WORK TASK: In the data that follows, find the line with "at += EARLY"; transcribe it, every later line up to the one with "for half in", and that line as well, exactly and with no others.

GIVEN INFORMATION:
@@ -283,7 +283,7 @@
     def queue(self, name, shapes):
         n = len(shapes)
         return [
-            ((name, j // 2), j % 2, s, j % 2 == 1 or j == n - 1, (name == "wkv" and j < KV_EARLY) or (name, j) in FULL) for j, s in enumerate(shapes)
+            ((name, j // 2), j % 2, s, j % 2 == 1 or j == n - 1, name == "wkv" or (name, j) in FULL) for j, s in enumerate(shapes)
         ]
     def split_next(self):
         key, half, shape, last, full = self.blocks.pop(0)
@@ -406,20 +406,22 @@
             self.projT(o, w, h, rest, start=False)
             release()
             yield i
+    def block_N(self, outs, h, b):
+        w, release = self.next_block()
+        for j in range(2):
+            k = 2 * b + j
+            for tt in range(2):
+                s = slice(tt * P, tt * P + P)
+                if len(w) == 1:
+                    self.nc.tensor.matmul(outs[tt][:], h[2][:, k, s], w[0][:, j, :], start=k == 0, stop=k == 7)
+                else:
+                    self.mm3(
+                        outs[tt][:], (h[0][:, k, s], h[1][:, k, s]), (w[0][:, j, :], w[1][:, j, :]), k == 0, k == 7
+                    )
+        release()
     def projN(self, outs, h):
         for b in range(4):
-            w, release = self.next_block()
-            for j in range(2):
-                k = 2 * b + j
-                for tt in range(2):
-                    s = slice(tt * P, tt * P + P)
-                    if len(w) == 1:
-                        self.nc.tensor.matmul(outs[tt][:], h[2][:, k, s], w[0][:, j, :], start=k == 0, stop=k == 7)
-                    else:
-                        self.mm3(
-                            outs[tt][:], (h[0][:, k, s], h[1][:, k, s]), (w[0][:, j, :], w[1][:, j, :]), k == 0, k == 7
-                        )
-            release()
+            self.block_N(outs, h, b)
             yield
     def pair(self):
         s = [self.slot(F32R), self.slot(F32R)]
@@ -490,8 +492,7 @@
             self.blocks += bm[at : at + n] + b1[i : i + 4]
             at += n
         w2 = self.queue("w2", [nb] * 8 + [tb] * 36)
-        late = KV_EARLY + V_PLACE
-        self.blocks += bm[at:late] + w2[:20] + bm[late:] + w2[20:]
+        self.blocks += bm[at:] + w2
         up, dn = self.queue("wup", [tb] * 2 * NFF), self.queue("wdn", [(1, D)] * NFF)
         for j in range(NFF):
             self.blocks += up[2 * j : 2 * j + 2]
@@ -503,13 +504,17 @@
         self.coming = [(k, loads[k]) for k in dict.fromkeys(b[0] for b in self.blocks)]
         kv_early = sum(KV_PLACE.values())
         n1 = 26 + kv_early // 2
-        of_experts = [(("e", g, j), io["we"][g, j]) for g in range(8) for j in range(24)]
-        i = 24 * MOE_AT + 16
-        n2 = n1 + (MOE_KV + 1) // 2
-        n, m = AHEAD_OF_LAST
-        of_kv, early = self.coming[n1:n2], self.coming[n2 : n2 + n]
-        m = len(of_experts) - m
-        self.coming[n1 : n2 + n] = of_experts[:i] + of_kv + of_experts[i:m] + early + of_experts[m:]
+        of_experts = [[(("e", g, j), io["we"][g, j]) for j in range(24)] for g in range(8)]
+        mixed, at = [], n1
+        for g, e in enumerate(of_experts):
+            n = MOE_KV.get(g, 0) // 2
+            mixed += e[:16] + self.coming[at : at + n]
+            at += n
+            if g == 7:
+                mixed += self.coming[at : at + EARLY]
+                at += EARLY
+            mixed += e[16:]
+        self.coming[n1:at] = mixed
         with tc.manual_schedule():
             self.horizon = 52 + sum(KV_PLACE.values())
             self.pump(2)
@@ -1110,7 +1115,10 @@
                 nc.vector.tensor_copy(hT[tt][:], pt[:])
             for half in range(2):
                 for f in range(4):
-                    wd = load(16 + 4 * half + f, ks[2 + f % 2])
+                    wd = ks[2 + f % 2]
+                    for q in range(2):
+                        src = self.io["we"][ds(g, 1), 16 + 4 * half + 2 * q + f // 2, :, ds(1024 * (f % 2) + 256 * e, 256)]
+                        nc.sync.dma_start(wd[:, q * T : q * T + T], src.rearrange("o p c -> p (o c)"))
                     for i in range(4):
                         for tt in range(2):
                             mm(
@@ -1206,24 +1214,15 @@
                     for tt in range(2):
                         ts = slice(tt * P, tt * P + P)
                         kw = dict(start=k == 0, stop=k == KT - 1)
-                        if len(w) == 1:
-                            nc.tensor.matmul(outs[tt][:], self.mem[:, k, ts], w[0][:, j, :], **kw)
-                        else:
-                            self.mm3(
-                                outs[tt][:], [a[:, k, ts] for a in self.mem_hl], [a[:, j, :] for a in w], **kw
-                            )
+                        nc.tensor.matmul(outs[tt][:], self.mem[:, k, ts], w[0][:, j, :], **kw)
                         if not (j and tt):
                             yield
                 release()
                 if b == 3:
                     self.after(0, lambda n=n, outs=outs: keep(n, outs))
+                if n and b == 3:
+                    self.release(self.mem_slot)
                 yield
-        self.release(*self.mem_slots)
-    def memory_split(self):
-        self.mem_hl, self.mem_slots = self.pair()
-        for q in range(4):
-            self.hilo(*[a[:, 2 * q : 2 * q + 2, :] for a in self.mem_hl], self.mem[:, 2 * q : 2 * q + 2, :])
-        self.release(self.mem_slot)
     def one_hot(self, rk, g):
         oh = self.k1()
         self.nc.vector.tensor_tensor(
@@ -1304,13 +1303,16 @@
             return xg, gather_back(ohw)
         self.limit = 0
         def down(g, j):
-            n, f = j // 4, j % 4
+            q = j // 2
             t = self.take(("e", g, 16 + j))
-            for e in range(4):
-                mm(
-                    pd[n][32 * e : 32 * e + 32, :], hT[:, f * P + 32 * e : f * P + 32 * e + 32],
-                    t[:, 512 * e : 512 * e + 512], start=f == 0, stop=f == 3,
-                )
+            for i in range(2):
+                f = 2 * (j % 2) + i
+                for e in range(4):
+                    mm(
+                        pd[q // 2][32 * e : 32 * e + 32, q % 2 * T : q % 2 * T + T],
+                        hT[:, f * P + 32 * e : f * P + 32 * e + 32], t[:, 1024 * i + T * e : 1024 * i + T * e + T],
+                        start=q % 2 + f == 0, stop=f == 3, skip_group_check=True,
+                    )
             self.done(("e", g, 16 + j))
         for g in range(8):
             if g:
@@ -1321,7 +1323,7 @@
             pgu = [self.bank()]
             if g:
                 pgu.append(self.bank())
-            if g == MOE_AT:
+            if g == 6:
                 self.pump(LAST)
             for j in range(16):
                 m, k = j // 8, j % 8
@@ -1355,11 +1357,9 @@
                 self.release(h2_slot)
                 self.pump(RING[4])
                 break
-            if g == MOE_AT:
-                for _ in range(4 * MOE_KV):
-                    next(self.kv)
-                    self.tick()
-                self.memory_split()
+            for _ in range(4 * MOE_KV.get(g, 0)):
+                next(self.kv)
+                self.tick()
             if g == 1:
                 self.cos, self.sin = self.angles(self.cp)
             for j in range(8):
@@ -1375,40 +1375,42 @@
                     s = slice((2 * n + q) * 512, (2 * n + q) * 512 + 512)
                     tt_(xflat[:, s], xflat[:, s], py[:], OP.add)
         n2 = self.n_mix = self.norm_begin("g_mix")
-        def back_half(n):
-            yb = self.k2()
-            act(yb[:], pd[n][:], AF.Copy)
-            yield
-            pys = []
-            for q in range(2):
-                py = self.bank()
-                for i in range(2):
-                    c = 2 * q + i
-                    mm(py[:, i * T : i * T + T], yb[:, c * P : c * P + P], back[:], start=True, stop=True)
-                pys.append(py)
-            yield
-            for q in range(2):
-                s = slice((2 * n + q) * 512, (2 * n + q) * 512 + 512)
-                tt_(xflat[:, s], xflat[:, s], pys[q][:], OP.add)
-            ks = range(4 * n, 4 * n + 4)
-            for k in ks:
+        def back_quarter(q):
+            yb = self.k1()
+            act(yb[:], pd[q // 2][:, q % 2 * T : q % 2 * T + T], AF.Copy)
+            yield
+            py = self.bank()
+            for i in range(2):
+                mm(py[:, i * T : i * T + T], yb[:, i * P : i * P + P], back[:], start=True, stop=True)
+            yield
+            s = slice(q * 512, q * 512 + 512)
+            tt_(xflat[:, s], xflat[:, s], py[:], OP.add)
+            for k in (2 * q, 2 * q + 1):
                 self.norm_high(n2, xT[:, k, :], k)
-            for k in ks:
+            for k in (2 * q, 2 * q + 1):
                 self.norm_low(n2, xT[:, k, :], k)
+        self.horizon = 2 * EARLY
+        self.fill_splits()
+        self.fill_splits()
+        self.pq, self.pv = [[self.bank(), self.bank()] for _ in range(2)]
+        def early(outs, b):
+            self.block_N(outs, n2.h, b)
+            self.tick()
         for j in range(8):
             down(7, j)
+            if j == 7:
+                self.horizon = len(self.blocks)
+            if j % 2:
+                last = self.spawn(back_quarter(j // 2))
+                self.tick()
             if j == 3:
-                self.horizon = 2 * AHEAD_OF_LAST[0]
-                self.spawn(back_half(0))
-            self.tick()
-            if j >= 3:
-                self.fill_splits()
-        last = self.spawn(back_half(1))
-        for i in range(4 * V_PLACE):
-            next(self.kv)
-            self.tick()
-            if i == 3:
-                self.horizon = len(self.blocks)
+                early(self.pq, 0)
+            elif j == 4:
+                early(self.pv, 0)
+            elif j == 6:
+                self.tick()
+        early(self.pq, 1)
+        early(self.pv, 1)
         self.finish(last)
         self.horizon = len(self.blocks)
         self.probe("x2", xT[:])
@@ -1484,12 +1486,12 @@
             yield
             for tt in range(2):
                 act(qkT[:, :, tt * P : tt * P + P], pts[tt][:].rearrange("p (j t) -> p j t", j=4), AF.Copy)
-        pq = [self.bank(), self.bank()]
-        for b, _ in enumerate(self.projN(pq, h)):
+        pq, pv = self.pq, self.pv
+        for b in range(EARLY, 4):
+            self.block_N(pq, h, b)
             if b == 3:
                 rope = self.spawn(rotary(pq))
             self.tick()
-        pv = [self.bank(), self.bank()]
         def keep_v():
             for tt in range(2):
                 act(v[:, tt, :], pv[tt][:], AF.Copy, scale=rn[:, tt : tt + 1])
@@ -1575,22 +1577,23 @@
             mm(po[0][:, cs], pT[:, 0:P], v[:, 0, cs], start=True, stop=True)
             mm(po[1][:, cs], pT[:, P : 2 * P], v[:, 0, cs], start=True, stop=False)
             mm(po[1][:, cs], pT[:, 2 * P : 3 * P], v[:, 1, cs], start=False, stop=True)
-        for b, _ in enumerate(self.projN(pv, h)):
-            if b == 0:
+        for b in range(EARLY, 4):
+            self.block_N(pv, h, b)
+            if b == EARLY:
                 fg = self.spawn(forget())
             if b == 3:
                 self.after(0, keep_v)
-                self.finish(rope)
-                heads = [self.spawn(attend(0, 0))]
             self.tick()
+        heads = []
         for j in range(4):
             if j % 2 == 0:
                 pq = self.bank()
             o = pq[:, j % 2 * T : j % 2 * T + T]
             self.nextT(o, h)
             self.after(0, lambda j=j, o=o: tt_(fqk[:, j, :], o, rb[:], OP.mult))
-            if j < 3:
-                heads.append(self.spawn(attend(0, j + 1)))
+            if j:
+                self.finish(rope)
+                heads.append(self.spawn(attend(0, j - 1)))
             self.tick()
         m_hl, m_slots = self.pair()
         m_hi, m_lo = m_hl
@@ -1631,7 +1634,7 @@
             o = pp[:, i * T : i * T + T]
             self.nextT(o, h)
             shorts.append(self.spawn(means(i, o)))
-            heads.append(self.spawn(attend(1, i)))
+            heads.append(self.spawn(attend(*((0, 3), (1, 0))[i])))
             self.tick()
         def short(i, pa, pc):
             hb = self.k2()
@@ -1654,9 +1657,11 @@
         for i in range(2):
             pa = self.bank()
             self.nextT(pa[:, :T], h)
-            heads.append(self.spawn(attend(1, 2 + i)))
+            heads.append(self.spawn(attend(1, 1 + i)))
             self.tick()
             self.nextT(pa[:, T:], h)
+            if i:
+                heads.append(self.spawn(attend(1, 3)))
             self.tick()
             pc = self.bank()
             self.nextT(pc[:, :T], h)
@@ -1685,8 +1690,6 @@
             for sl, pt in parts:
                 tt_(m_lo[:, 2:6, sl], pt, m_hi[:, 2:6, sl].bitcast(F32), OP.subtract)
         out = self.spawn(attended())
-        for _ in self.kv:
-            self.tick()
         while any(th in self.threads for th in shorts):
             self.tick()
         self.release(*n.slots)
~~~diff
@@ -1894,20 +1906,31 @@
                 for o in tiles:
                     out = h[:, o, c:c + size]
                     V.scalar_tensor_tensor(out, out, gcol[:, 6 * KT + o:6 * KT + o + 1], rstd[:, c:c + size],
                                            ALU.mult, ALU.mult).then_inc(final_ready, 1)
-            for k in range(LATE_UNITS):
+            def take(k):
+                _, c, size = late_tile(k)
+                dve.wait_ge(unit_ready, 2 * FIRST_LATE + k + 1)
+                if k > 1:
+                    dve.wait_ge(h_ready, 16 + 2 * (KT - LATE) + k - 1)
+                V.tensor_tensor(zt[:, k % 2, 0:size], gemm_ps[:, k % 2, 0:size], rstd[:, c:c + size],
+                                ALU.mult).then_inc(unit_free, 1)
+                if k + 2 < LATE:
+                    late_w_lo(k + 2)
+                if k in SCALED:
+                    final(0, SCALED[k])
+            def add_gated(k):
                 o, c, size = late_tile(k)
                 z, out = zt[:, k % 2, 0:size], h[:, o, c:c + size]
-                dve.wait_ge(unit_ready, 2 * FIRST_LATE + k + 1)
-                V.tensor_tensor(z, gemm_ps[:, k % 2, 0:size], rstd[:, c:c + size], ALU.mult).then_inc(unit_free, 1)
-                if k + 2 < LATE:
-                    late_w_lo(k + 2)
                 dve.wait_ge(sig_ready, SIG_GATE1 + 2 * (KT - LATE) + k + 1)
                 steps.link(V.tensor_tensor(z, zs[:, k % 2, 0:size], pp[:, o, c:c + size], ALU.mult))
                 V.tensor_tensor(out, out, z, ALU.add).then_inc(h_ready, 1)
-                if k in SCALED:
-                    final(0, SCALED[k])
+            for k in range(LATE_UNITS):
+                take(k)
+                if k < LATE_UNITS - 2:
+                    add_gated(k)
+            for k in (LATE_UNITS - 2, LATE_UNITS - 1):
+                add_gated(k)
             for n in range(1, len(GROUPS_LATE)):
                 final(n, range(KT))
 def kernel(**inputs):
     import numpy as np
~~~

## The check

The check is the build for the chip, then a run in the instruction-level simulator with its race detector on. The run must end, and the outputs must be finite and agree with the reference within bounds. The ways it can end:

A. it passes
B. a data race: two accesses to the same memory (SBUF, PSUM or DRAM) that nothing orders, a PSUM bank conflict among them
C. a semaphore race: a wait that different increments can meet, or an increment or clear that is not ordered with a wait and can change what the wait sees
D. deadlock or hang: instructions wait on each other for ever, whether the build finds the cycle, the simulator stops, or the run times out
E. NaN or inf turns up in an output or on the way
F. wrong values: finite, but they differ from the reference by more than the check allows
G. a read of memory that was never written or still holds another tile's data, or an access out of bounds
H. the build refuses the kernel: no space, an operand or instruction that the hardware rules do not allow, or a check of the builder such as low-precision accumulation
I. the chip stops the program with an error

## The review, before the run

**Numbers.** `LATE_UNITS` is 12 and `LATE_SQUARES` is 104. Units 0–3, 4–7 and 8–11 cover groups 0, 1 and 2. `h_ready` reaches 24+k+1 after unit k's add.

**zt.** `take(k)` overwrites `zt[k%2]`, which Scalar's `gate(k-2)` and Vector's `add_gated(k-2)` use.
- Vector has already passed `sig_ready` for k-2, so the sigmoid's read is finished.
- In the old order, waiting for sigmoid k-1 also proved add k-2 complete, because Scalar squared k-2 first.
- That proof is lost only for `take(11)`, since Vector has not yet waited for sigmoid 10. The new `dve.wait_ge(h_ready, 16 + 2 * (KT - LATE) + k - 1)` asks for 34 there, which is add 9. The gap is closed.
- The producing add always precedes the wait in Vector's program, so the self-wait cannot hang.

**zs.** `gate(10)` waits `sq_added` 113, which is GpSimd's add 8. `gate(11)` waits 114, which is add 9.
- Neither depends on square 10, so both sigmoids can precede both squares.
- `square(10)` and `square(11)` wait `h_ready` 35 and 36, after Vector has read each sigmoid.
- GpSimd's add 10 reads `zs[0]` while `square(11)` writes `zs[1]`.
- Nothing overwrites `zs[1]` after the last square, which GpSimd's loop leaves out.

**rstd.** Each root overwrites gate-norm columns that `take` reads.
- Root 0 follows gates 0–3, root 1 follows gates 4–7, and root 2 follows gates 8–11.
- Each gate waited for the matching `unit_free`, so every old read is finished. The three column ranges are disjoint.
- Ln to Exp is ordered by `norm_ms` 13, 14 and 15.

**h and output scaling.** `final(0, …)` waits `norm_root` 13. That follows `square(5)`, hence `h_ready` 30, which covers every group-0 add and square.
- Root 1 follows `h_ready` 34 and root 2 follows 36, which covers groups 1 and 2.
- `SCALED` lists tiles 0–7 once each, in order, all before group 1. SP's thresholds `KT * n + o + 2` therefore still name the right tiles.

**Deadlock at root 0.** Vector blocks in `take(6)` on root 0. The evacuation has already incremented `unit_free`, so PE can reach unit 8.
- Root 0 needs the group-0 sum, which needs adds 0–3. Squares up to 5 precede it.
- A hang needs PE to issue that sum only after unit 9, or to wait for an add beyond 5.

RESPONSE TO THIS EXERCISE:
+                at += EARLY
+            mixed += e[16:]
+        self.coming[n1:at] = mixed
         with tc.manual_schedule():
             self.horizon = 52 + sum(KV_PLACE.values())
             self.pump(2)
@@ -1110,7 +1115,10 @@
                 nc.vector.tensor_copy(hT[tt][:], pt[:])
             for half in range(2):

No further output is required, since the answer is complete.